Records from a dataset:
- - -

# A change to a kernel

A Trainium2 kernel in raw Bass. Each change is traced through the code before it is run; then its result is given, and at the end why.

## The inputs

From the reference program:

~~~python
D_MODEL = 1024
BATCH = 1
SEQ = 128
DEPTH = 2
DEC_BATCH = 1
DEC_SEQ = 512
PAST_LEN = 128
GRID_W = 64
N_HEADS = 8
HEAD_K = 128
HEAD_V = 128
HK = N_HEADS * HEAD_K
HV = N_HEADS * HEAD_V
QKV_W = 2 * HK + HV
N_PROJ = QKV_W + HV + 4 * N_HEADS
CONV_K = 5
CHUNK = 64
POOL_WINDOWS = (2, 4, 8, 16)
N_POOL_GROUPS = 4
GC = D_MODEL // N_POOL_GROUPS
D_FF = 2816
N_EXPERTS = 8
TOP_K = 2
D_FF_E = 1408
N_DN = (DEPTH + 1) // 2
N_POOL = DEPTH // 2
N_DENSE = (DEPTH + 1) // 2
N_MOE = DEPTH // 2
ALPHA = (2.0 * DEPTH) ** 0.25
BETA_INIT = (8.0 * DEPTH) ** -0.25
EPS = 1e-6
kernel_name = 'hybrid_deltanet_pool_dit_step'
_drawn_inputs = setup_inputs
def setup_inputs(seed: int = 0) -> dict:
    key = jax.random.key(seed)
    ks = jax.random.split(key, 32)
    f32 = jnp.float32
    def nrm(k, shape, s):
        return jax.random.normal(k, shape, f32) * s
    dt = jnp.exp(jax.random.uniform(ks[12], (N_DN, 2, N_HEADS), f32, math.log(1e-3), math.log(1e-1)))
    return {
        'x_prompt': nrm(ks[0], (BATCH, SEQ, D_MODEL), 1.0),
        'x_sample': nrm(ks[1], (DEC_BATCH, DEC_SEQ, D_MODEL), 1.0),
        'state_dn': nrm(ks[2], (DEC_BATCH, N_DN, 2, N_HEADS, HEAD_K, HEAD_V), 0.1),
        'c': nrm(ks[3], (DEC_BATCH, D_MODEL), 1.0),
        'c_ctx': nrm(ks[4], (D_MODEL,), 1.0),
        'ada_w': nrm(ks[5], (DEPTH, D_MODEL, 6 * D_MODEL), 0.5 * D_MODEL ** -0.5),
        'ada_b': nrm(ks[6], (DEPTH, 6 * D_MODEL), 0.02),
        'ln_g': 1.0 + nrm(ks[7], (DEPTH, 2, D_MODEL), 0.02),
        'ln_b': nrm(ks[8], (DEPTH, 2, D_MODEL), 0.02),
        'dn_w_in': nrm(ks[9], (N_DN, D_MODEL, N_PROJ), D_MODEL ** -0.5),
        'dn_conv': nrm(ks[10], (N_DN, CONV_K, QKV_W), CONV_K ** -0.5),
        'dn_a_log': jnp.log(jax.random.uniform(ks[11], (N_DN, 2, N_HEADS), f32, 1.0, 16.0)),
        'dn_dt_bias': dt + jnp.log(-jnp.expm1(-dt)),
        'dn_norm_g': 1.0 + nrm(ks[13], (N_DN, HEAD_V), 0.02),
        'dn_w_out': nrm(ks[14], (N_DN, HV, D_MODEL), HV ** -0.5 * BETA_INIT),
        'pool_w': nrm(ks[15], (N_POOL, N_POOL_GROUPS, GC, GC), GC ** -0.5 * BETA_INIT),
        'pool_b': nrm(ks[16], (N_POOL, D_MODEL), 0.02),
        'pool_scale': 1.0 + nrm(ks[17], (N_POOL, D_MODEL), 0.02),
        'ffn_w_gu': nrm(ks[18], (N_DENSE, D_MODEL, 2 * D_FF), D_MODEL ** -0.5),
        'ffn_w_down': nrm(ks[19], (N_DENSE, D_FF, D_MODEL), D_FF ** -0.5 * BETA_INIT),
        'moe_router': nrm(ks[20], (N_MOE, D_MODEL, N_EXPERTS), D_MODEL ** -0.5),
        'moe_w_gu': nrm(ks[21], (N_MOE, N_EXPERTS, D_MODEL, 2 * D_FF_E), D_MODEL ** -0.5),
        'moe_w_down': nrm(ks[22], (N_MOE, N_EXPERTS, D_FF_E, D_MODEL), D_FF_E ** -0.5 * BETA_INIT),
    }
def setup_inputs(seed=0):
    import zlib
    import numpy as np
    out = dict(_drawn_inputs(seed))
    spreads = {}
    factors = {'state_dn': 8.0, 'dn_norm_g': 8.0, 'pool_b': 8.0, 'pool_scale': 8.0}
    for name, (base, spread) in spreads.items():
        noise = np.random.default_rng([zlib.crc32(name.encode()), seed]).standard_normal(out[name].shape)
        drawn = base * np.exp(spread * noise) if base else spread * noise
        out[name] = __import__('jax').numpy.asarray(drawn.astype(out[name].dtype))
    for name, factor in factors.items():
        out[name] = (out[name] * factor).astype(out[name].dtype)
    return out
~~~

- - -

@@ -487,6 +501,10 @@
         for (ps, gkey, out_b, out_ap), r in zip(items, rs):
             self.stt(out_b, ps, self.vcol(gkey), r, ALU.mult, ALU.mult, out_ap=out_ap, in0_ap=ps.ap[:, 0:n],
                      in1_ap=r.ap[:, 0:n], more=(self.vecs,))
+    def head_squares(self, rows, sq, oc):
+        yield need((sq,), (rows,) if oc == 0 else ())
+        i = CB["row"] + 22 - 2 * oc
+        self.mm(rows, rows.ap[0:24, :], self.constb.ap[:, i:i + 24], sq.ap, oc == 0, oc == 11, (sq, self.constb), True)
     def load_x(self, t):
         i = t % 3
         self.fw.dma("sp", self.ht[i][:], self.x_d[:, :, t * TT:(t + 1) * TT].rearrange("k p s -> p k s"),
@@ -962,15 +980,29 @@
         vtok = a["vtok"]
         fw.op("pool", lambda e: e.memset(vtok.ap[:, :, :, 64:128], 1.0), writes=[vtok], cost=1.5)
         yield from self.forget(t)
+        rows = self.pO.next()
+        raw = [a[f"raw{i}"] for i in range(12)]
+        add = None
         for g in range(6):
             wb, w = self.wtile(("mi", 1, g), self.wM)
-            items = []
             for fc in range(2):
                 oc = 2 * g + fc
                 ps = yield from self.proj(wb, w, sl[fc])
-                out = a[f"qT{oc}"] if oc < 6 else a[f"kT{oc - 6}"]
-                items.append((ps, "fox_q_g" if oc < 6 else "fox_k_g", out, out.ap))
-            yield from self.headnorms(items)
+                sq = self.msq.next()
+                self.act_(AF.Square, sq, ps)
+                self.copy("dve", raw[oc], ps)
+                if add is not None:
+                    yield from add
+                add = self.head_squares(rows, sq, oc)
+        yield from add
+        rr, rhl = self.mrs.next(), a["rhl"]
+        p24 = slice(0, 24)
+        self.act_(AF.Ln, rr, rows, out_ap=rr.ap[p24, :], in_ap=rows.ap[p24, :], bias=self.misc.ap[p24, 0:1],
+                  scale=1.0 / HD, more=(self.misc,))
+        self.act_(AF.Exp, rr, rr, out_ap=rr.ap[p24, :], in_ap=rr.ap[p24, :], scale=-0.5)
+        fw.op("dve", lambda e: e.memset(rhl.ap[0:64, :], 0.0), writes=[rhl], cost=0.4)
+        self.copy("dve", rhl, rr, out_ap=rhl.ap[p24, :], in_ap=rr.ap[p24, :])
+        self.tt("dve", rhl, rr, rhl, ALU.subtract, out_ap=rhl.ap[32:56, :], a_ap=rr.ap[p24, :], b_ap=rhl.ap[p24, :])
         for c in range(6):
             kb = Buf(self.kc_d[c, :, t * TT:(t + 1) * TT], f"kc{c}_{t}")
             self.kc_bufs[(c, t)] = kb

- - -

**Problem**
Your answer should consist of the lines from the line with "# A change to a kernel" to the line with "DEC_SEQ = 512" above, repeated exactly, both ends included.

**Solution to the problem**
# A change to a kernel

A Trainium2 kernel in raw Bass. Each change is traced through the code before it is run; then its result is given, and at the end why.

## The inputs

From the reference program:

~~~python
D_MODEL = 1024
BATCH = 1
SEQ = 128
DEPTH = 2
DEC_BATCH = 1
DEC_SEQ = 512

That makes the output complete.